[EXCERPTED DATA — start]

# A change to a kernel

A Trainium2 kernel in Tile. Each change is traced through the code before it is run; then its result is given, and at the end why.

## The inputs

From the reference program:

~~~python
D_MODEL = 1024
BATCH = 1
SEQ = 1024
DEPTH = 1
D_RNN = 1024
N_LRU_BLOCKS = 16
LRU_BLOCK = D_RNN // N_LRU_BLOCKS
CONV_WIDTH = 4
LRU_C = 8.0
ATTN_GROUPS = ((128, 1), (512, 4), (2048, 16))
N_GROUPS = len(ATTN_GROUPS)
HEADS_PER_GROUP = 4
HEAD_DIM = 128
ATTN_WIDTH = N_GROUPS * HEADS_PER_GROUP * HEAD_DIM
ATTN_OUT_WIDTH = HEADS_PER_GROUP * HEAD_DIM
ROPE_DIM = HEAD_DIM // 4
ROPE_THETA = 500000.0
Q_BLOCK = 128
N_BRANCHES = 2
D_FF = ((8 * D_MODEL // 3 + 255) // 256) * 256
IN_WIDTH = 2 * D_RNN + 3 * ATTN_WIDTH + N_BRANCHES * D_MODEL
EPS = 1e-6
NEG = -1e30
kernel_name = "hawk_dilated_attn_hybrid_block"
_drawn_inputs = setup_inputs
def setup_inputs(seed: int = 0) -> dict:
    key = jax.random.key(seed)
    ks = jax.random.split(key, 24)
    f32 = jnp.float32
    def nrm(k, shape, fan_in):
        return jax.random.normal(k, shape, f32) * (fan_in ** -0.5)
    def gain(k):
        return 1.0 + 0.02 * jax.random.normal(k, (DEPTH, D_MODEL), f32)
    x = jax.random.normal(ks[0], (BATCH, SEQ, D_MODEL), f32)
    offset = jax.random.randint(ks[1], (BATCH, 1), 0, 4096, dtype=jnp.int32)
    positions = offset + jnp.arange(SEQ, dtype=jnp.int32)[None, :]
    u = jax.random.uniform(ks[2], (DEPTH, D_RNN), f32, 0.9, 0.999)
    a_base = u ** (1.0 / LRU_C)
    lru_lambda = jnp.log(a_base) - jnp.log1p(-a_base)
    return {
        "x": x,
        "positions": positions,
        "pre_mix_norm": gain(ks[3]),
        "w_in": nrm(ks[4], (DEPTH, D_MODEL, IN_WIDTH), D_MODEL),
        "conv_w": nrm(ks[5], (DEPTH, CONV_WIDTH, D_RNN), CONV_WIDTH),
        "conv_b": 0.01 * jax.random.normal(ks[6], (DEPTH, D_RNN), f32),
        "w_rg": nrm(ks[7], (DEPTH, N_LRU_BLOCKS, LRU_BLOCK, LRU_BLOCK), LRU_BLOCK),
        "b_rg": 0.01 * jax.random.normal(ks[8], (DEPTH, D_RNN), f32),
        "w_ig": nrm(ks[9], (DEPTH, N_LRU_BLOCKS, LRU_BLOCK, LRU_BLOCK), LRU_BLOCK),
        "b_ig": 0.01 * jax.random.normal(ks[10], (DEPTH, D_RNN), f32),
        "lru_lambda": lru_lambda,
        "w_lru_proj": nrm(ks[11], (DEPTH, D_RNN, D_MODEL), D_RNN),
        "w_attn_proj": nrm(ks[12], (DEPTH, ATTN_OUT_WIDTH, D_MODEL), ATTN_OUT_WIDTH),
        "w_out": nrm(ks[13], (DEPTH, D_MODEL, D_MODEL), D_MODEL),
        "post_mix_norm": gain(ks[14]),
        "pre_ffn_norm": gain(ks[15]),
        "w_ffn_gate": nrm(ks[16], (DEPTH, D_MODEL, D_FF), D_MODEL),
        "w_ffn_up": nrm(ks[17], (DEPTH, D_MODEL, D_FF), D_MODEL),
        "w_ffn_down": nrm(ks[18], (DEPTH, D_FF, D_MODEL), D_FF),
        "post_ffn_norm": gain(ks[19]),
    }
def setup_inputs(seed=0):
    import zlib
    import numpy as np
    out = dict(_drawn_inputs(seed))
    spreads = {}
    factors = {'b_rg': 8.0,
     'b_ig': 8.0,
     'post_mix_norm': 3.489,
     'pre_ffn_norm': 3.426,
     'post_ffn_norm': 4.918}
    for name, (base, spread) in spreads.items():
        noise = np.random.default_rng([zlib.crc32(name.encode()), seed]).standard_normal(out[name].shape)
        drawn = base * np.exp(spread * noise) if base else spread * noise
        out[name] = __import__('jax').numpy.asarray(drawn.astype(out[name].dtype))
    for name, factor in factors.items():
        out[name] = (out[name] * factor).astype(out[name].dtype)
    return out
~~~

[EXCERPTED DATA — finish]

PROBLEM TO WORK ON:
Retyping every line above exactly is all that is needed.

ANSWER AREA:
# A change to a kernel

A Trainium2 kernel in Tile. Each change is traced through the code before it is run; then its result is given, and at the end why.

## The inputs

From the reference program:

~~~python
D_MODEL = 1024
BATCH = 1
SEQ = 1024
DEPTH = 1
D_RNN = 1024
N_LRU_BLOCKS = 16
LRU_BLOCK = D_RNN // N_LRU_BLOCKS
CONV_WIDTH = 4
LRU_C = 8.0
ATTN_GROUPS = ((128, 1), (512, 4), (2048, 16))
N_GROUPS = len(ATTN_GROUPS)
HEADS_PER_GROUP = 4
HEAD_DIM = 128
ATTN_WIDTH = N_GROUPS * HEADS_PER_GROUP * HEAD_DIM
ATTN_OUT_WIDTH = HEADS_PER_GROUP * HEAD_DIM
ROPE_DIM = HEAD_DIM // 4
ROPE_THETA = 500000.0
Q_BLOCK = 128
N_BRANCHES = 2
D_FF = ((8 * D_MODEL // 3 + 255) // 256) * 256
IN_WIDTH = 2 * D_RNN + 3 * ATTN_WIDTH + N_BRANCHES * D_MODEL
EPS = 1e-6
NEG = -1e30
kernel_name = "hawk_dilated_attn_hybrid_block"
_drawn_inputs = setup_inputs
def setup_inputs(seed: int = 0) -> dict:
    key = jax.random.key(seed)
    ks = jax.random.split(key, 24)
    f32 = jnp.float32
    def nrm(k, shape, fan_in):
        return jax.random.normal(k, shape, f32) * (fan_in ** -0.5)
    def gain(k):
        return 1.0 + 0.02 * jax.random.normal(k, (DEPTH, D_MODEL), f32)
    x = jax.random.normal(ks[0], (BATCH, SEQ, D_MODEL), f32)
    offset = jax.random.randint(ks[1], (BATCH, 1), 0, 4096, dtype=jnp.int32)
    positions = offset + jnp.arange(SEQ, dtype=jnp.int32)[None, :]
    u = jax.random.uniform(ks[2], (DEPTH, D_RNN), f32, 0.9, 0.999)
    a_base = u ** (1.0 / LRU_C)
    lru_lambda = jnp.log(a_base) - jnp.log1p(-a_base)
    return {
        "x": x,
        "positions": positions,
        "pre_mix_norm": gain(ks[3]),
        "w_in": nrm(ks[4], (DEPTH, D_MODEL, IN_WIDTH), D_MODEL),
        "conv_w": nrm(ks[5], (DEPTH, CONV_WIDTH, D_RNN), CONV_WIDTH),
        "conv_b": 0.01 * jax.random.normal(ks[6], (DEPTH, D_RNN), f32),
        "w_rg": nrm(ks[7], (DEPTH, N_LRU_BLOCKS, LRU_BLOCK, LRU_BLOCK), LRU_BLOCK),
        "b_rg": 0.01 * jax.random.normal(ks[8], (DEPTH, D_RNN), f32),
        "w_ig": nrm(ks[9], (DEPTH, N_LRU_BLOCKS, LRU_BLOCK, LRU_BLOCK), LRU_BLOCK),
        "b_ig": 0.01 * jax.random.normal(ks[10], (DEPTH, D_RNN), f32),
        "lru_lambda": lru_lambda,
        "w_lru_proj": nrm(ks[11], (DEPTH, D_RNN, D_MODEL), D_RNN),
        "w_attn_proj": nrm(ks[12], (DEPTH, ATTN_OUT_WIDTH, D_MODEL), ATTN_OUT_WIDTH),
        "w_out": nrm(ks[13], (DEPTH, D_MODEL, D_MODEL), D_MODEL),
        "post_mix_norm": gain(ks[14]),
        "pre_ffn_norm": gain(ks[15]),
        "w_ffn_gate": nrm(ks[16], (DEPTH, D_MODEL, D_FF), D_MODEL),
        "w_ffn_up": nrm(ks[17], (DEPTH, D_MODEL, D_FF), D_MODEL),
        "w_ffn_down": nrm(ks[18], (DEPTH, D_FF, D_MODEL), D_FF),
        "post_ffn_norm": gain(ks[19]),
    }
def setup_inputs(seed=0):
    import zlib
    import numpy as np
    out = dict(_drawn_inputs(seed))
    spreads = {}
    factors = {'b_rg': 8.0,
     'b_ig': 8.0,
     'post_mix_norm': 3.489,
     'pre_ffn_norm': 3.426,
     'post_ffn_norm': 4.918}
    for name, (base, spread) in spreads.items():
        noise = np.random.default_rng([zlib.crc32(name.encode()), seed]).standard_normal(out[name].shape)
        drawn = base * np.exp(spread * noise) if base else spread * noise
        out[name] = __import__('jax').numpy.asarray(drawn.astype(out[name].dtype))
    for name, factor in factors.items():
        out[name] = (out[name] * factor).astype(out[name].dtype)
    return out
~~~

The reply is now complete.